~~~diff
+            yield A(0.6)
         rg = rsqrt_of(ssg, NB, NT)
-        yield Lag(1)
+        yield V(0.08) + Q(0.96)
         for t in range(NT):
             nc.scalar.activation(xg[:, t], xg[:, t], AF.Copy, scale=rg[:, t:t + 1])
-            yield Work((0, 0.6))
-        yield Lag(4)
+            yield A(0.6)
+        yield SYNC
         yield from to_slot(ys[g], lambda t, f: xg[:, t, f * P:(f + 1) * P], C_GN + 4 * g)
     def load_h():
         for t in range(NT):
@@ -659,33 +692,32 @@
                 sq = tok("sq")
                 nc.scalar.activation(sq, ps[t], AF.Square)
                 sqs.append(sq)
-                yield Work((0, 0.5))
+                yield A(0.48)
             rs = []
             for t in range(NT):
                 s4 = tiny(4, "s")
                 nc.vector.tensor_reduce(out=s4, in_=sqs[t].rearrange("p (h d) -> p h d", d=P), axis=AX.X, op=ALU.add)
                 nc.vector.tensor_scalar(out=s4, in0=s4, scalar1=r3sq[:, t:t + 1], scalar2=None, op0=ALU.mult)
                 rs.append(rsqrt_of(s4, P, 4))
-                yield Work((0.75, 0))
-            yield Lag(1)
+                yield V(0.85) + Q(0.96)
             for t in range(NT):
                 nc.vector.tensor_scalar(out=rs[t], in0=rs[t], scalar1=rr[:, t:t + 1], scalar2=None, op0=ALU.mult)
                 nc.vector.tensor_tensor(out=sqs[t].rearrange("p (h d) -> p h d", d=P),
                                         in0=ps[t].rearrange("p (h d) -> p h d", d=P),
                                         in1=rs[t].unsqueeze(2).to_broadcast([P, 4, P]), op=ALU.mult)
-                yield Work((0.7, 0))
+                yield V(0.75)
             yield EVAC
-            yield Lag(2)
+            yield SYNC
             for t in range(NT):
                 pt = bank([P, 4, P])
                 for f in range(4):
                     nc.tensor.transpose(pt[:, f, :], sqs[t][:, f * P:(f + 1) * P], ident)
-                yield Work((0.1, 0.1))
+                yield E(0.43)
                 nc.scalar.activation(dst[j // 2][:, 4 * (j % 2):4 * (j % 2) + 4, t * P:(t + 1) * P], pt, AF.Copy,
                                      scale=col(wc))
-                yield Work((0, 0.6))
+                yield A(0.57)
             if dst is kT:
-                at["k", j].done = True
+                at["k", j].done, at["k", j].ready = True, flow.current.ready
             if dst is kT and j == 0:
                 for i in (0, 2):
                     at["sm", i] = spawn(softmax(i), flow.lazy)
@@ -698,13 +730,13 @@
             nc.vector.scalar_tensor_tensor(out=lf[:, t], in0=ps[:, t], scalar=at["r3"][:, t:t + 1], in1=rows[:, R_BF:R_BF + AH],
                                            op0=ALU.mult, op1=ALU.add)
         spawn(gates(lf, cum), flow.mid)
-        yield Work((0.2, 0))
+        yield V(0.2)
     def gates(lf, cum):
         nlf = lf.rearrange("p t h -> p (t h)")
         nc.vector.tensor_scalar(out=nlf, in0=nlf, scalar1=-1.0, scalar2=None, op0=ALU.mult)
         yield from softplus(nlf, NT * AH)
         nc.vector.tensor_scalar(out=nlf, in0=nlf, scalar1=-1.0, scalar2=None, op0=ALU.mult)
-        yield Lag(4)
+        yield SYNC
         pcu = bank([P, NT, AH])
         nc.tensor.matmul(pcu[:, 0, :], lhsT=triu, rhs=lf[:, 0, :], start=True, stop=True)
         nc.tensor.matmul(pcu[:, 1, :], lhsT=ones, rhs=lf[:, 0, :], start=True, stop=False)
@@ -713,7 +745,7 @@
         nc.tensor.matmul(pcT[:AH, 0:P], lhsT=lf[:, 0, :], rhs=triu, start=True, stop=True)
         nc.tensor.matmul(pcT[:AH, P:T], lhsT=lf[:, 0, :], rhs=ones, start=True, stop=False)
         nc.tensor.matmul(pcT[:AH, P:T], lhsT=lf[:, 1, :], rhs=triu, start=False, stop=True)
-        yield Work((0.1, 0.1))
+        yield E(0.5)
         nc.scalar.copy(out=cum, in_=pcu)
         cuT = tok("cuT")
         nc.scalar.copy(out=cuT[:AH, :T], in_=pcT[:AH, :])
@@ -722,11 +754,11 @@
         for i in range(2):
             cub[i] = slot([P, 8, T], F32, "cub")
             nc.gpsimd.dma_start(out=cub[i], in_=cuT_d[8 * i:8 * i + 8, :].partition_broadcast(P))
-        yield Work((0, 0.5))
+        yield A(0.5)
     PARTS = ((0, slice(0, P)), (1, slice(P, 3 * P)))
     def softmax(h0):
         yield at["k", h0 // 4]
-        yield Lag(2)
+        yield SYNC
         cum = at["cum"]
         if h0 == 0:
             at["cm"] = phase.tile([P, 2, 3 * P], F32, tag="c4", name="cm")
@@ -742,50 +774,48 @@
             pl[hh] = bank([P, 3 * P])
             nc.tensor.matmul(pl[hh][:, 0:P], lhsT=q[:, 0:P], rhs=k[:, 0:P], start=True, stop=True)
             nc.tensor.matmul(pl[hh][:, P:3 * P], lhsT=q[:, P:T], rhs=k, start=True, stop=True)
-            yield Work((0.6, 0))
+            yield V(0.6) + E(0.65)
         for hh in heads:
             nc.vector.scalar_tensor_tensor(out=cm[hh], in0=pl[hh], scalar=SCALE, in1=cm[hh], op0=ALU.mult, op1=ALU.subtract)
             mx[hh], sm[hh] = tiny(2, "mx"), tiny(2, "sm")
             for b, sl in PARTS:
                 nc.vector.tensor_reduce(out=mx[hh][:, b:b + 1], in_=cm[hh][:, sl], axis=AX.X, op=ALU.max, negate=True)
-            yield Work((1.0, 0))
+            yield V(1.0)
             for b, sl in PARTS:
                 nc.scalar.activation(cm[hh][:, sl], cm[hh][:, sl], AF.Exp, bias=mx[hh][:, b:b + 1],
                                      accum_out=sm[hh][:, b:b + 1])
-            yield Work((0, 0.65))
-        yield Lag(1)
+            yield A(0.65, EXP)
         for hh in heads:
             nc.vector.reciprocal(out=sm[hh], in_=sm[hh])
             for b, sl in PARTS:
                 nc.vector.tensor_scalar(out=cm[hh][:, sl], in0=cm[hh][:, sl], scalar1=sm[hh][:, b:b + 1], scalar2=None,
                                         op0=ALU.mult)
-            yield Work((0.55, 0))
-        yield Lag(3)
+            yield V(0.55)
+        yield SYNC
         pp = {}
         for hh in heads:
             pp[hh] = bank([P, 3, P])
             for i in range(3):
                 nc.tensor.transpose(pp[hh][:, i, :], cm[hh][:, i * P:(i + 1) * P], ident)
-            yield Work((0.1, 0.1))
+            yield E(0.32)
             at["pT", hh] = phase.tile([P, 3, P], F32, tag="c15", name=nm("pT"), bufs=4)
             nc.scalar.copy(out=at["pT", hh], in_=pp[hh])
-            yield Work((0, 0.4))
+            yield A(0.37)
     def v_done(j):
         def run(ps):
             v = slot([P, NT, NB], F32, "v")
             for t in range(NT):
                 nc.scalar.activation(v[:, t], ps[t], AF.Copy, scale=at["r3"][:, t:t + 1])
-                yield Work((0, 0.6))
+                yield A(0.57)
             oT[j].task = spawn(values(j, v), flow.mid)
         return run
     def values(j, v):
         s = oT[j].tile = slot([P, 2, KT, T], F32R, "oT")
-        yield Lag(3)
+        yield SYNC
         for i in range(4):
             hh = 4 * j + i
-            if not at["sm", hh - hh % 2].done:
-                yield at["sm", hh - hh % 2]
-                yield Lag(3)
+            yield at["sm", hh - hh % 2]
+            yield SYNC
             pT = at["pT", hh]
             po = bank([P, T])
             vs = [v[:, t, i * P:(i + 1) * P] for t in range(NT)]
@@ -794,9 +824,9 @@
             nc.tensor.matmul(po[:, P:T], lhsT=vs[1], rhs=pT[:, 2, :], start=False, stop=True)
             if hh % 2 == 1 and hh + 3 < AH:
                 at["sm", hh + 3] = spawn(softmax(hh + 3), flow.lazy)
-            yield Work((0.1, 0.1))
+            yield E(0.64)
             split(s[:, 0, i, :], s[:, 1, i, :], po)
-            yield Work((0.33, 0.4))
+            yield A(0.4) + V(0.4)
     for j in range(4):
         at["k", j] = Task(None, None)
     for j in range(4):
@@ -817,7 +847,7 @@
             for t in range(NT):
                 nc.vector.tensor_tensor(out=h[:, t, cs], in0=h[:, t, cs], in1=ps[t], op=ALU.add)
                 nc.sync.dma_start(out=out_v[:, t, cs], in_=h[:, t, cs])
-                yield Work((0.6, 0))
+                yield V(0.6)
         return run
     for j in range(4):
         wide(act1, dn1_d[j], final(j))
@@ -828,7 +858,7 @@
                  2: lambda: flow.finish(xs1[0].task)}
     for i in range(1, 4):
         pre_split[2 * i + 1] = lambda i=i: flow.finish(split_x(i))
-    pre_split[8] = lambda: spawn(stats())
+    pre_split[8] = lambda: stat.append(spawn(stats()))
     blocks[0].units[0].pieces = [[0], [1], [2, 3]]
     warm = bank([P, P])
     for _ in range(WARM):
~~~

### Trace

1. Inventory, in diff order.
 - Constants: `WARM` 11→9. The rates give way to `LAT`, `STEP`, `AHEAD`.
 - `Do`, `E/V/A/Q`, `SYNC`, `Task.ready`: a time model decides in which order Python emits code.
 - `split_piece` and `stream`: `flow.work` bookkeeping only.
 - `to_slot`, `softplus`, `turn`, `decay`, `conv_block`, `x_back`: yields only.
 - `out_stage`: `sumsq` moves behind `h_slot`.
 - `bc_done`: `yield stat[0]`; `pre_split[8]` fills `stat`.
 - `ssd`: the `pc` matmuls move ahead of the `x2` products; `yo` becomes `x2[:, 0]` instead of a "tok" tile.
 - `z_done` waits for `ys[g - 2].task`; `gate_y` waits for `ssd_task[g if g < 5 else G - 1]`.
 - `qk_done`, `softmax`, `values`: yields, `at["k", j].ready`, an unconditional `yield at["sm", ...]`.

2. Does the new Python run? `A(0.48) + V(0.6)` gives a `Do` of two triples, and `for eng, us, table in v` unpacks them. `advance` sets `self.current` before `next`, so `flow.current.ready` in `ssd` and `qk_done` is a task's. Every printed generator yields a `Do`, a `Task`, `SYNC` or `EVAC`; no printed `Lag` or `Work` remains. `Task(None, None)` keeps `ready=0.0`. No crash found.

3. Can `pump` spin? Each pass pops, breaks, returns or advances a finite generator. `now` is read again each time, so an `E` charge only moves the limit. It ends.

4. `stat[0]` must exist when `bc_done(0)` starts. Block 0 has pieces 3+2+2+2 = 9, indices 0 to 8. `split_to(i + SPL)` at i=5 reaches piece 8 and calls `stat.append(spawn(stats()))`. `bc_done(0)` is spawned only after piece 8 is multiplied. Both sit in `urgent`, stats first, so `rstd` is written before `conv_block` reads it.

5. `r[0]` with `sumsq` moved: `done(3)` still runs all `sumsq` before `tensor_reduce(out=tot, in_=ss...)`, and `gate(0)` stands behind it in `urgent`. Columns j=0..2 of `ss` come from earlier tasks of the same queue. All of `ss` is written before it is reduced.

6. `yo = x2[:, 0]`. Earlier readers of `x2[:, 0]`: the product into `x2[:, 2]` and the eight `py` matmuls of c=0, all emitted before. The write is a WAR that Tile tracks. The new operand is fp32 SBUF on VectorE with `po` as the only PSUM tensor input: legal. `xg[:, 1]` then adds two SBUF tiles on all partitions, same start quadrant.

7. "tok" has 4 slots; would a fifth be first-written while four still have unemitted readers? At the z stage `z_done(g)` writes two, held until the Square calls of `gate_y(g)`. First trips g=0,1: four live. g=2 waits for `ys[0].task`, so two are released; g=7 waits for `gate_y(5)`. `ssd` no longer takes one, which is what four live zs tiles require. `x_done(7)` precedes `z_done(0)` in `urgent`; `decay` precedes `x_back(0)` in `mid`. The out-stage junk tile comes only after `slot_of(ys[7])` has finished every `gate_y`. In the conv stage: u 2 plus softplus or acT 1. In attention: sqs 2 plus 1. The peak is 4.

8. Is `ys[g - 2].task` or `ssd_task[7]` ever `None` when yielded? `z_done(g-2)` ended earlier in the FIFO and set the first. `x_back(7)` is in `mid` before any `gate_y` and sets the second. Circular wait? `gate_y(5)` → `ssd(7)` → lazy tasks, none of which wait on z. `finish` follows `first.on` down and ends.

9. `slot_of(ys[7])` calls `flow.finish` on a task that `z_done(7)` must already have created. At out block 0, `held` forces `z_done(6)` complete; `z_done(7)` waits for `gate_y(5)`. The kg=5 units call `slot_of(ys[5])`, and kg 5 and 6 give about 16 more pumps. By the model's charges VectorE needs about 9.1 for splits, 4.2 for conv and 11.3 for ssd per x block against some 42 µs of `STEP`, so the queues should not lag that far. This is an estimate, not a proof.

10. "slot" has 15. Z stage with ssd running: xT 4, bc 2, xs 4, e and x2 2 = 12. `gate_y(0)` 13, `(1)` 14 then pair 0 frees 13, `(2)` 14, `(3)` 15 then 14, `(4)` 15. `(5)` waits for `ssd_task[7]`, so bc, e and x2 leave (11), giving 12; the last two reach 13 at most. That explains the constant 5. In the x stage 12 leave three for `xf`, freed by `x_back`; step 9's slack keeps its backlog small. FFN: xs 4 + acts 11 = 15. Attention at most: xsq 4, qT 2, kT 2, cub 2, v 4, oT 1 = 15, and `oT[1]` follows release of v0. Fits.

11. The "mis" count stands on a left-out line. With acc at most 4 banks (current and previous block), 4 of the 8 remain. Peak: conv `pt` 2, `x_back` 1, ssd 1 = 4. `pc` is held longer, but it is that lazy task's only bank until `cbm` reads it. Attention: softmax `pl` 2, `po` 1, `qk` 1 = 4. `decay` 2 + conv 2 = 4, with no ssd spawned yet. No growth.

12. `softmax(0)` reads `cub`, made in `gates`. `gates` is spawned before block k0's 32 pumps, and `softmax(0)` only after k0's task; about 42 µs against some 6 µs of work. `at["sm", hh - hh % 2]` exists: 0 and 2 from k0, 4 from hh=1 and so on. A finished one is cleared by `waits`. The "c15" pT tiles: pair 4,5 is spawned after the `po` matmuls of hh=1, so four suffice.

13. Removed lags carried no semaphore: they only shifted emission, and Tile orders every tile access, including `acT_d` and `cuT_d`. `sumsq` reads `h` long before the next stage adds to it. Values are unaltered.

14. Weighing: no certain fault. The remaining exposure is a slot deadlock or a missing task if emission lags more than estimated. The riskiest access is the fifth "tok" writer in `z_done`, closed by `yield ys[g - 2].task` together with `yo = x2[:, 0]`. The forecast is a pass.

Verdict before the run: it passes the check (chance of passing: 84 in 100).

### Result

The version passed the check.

==*==

## Task statement
Each line of the records with the word "pair" in it is to be copied.

## The answer
10. "slot" has 15. Z stage with ssd running: xT 4, bc 2, xs 4, e and x2 2 = 12. `gate_y(0)` 13, `(1)` 14 then pair 0 frees 13, `(2)` 14, `(3)` 15 then 14, `(4)` 15. `(5)` waits for `ssd_task[7]`, so bc, e and x2 leave (11), giving 12; the last two reach 13 at most. That explains the constant 5. In the x stage 12 leave three for `xf`, freed by `x_back`; step 9's slack keeps its backlog small. FFN: xs 4 + acts 11 = 15. Attention at most: xsq 4, qT 2, kT 2, cub 2, v 4, oT 1 = 15, and `oT[1]` follows release of v0. Fits.
12. `softmax(0)` reads `cub`, made in `gates`. `gates` is spawned before block k0's 32 pumps, and `softmax(0)` only after k0's task; about 42 µs against some 6 µs of work. `at["sm", hh - hh % 2]` exists: 0 and 2 from k0, 4 from hh=1 and so on. A finished one is cleared by `waits`. The "c15" pT tiles: pair 4,5 is spawned after the `po` matmuls of hh=1, so four suffice.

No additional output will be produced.